What you need to do: Begin at the line below that has "-746,20 +793,27 @@" and stop after the line that has "stop=i == 1)". Please restate only those lines, word for word.

Recorded data:
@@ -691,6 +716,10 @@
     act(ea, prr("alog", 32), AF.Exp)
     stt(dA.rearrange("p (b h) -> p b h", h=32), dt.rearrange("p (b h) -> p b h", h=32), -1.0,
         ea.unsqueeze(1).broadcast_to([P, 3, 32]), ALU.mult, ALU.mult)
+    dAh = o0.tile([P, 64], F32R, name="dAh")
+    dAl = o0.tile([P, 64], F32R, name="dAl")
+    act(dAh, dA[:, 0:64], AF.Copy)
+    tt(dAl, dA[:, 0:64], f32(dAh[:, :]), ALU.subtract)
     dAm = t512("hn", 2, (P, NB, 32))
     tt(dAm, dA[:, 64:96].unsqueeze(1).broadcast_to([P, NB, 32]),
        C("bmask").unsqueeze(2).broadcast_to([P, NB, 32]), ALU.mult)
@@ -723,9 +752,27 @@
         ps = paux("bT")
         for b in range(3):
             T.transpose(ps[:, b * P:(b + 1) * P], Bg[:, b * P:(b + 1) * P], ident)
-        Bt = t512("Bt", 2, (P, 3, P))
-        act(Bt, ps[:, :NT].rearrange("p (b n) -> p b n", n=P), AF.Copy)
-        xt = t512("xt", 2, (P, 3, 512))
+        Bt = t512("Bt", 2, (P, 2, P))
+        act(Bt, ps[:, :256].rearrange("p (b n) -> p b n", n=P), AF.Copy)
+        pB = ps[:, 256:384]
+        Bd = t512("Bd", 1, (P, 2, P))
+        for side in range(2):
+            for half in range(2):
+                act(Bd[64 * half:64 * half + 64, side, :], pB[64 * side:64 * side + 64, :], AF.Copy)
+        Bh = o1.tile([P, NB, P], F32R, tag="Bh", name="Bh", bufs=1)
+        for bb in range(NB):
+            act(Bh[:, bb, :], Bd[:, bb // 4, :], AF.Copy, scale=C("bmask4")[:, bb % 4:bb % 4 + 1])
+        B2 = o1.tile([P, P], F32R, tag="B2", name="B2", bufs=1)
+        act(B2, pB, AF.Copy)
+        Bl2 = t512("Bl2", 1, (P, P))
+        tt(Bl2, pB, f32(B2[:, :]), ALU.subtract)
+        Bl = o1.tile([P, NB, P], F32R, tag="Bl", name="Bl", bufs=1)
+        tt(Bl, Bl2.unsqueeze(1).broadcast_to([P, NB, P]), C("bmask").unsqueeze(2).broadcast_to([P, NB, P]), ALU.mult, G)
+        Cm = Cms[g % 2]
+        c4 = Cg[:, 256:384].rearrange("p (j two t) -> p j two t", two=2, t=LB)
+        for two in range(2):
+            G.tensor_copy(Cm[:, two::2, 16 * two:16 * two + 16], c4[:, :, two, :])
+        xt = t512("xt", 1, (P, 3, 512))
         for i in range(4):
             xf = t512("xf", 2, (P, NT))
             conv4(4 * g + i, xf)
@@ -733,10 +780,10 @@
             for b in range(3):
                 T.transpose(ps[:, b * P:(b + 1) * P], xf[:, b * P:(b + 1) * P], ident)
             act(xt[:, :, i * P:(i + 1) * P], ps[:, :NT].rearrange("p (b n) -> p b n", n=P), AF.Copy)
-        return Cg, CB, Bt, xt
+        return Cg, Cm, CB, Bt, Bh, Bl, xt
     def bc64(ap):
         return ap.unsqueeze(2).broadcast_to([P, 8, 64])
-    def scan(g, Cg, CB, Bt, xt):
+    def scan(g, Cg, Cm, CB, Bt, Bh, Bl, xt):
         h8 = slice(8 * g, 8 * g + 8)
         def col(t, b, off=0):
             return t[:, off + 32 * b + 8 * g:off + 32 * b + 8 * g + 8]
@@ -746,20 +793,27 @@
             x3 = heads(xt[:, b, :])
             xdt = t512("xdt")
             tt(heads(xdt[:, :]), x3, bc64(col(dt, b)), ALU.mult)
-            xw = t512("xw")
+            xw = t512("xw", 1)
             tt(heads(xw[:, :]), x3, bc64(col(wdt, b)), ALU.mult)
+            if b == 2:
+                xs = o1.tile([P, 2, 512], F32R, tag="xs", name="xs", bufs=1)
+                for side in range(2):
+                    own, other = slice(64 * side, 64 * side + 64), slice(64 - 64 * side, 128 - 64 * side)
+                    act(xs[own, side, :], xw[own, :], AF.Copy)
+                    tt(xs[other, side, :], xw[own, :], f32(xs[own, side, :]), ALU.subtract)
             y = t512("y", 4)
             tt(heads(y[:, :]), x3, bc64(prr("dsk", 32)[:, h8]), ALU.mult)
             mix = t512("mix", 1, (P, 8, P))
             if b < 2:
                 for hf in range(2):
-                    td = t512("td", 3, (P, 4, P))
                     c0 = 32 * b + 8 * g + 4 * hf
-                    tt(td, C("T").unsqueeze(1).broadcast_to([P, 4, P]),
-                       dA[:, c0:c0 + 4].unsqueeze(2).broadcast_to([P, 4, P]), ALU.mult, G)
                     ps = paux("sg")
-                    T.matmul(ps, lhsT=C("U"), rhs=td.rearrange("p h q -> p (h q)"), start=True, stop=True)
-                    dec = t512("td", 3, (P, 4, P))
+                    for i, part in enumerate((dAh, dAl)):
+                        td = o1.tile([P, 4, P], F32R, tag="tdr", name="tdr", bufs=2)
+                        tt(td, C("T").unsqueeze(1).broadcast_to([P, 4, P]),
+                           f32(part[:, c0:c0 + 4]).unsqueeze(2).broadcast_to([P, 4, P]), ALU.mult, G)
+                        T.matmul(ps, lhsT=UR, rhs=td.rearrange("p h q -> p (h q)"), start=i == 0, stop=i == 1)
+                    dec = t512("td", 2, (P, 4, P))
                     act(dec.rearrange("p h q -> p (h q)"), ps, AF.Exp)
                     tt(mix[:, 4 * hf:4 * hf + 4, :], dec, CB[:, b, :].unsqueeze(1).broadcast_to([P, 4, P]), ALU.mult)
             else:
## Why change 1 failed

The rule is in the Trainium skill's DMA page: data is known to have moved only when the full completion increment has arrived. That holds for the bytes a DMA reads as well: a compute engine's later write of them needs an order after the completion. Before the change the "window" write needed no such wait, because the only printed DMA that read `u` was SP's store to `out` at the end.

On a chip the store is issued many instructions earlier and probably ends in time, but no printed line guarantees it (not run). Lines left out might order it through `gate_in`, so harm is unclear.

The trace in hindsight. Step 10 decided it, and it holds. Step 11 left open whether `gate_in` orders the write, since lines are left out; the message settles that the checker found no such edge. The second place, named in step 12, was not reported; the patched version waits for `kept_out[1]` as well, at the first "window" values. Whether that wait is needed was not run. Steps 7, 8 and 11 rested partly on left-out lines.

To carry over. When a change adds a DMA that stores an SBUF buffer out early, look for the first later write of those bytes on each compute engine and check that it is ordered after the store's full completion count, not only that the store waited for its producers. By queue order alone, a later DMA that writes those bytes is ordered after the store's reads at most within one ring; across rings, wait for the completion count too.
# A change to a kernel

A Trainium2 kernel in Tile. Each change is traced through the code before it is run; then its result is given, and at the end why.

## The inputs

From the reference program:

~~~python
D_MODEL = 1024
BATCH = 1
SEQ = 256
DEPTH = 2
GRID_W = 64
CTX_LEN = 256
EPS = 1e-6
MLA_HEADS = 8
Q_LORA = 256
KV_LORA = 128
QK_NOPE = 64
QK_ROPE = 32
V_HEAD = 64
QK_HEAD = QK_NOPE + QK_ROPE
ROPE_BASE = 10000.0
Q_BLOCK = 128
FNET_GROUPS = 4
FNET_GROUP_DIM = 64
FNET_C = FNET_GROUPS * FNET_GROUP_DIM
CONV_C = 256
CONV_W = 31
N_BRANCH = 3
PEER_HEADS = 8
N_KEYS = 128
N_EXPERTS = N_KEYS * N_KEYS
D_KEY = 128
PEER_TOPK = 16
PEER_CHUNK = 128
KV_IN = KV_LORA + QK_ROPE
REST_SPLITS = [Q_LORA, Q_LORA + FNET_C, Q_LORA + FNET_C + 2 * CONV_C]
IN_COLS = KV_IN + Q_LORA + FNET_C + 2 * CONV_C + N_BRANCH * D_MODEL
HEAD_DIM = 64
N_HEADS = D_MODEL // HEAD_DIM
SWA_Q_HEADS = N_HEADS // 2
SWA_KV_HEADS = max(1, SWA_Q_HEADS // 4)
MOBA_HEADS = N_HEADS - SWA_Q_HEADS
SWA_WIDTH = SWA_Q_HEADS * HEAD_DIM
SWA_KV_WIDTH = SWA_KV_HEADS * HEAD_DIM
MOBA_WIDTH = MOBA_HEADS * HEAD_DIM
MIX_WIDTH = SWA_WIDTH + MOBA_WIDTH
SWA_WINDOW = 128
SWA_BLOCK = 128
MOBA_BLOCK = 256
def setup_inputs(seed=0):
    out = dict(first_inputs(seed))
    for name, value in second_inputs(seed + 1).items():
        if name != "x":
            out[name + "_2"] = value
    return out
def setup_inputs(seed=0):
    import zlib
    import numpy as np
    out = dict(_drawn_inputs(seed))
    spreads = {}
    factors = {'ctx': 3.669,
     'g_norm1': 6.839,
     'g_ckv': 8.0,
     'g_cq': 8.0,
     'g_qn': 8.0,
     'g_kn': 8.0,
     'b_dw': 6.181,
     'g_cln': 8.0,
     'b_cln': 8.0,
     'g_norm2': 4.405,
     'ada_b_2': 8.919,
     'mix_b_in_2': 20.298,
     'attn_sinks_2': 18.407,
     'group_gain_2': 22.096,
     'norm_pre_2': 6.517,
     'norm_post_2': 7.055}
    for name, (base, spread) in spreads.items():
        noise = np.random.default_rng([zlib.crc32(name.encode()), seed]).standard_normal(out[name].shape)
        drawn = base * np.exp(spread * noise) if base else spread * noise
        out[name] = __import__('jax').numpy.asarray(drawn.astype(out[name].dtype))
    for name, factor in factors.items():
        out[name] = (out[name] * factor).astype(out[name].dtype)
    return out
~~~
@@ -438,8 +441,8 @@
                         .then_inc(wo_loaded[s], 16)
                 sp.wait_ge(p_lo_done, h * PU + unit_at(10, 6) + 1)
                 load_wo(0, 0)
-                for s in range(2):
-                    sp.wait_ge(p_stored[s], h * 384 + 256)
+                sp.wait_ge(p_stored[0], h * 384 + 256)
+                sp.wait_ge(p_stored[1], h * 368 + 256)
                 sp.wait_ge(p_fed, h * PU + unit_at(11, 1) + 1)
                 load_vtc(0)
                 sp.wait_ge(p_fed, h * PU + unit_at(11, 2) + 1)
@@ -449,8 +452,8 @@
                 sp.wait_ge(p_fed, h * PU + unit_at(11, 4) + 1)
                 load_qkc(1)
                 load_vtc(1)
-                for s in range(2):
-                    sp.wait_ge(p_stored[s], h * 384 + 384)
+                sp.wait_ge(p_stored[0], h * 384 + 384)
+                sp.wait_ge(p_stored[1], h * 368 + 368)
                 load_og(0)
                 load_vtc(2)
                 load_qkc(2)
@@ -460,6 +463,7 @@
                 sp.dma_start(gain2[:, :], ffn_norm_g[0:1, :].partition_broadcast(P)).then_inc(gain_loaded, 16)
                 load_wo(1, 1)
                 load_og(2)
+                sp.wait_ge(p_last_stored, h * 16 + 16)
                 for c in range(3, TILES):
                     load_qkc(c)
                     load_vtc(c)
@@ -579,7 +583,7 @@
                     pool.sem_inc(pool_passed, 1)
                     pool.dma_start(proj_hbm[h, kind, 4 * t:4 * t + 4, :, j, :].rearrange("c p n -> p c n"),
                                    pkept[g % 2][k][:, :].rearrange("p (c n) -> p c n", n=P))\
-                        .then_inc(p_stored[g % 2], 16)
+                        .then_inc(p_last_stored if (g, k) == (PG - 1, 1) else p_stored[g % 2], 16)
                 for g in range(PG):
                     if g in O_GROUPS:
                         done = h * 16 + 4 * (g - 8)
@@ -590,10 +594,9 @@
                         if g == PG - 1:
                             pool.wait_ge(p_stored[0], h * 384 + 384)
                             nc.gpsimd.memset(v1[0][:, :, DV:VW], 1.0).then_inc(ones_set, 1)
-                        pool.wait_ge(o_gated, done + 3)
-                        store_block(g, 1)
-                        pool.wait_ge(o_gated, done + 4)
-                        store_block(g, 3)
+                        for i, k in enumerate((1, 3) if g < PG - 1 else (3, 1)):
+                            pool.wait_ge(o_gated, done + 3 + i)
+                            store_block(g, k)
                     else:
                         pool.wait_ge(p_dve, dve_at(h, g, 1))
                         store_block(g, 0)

Task response:
@@ -746,20 +793,27 @@
             x3 = heads(xt[:, b, :])
             xdt = t512("xdt")
             tt(heads(xdt[:, :]), x3, bc64(col(dt, b)), ALU.mult)
-            xw = t512("xw")
+            xw = t512("xw", 1)
             tt(heads(xw[:, :]), x3, bc64(col(wdt, b)), ALU.mult)
+            if b == 2:
+                xs = o1.tile([P, 2, 512], F32R, tag="xs", name="xs", bufs=1)
+                for side in range(2):
+                    own, other = slice(64 * side, 64 * side + 64), slice(64 - 64 * side, 128 - 64 * side)
+                    act(xs[own, side, :], xw[own, :], AF.Copy)
+                    tt(xs[other, side, :], xw[own, :], f32(xs[own, side, :]), ALU.subtract)
             y = t512("y", 4)
             tt(heads(y[:, :]), x3, bc64(prr("dsk", 32)[:, h8]), ALU.mult)
             mix = t512("mix", 1, (P, 8, P))
             if b < 2:
                 for hf in range(2):
-                    td = t512("td", 3, (P, 4, P))
                     c0 = 32 * b + 8 * g + 4 * hf
-                    tt(td, C("T").unsqueeze(1).broadcast_to([P, 4, P]),
-                       dA[:, c0:c0 + 4].unsqueeze(2).broadcast_to([P, 4, P]), ALU.mult, G)
                     ps = paux("sg")
-                    T.matmul(ps, lhsT=C("U"), rhs=td.rearrange("p h q -> p (h q)"), start=True, stop=True)
-                    dec = t512("td", 3, (P, 4, P))
+                    for i, part in enumerate((dAh, dAl)):
+                        td = o1.tile([P, 4, P], F32R, tag="tdr", name="tdr", bufs=2)
+                        tt(td, C("T").unsqueeze(1).broadcast_to([P, 4, P]),
+                           f32(part[:, c0:c0 + 4]).unsqueeze(2).broadcast_to([P, 4, P]), ALU.mult, G)
+                        T.matmul(ps, lhsT=UR, rhs=td.rearrange("p h q -> p (h q)"), start=i == 0, stop=i == 1)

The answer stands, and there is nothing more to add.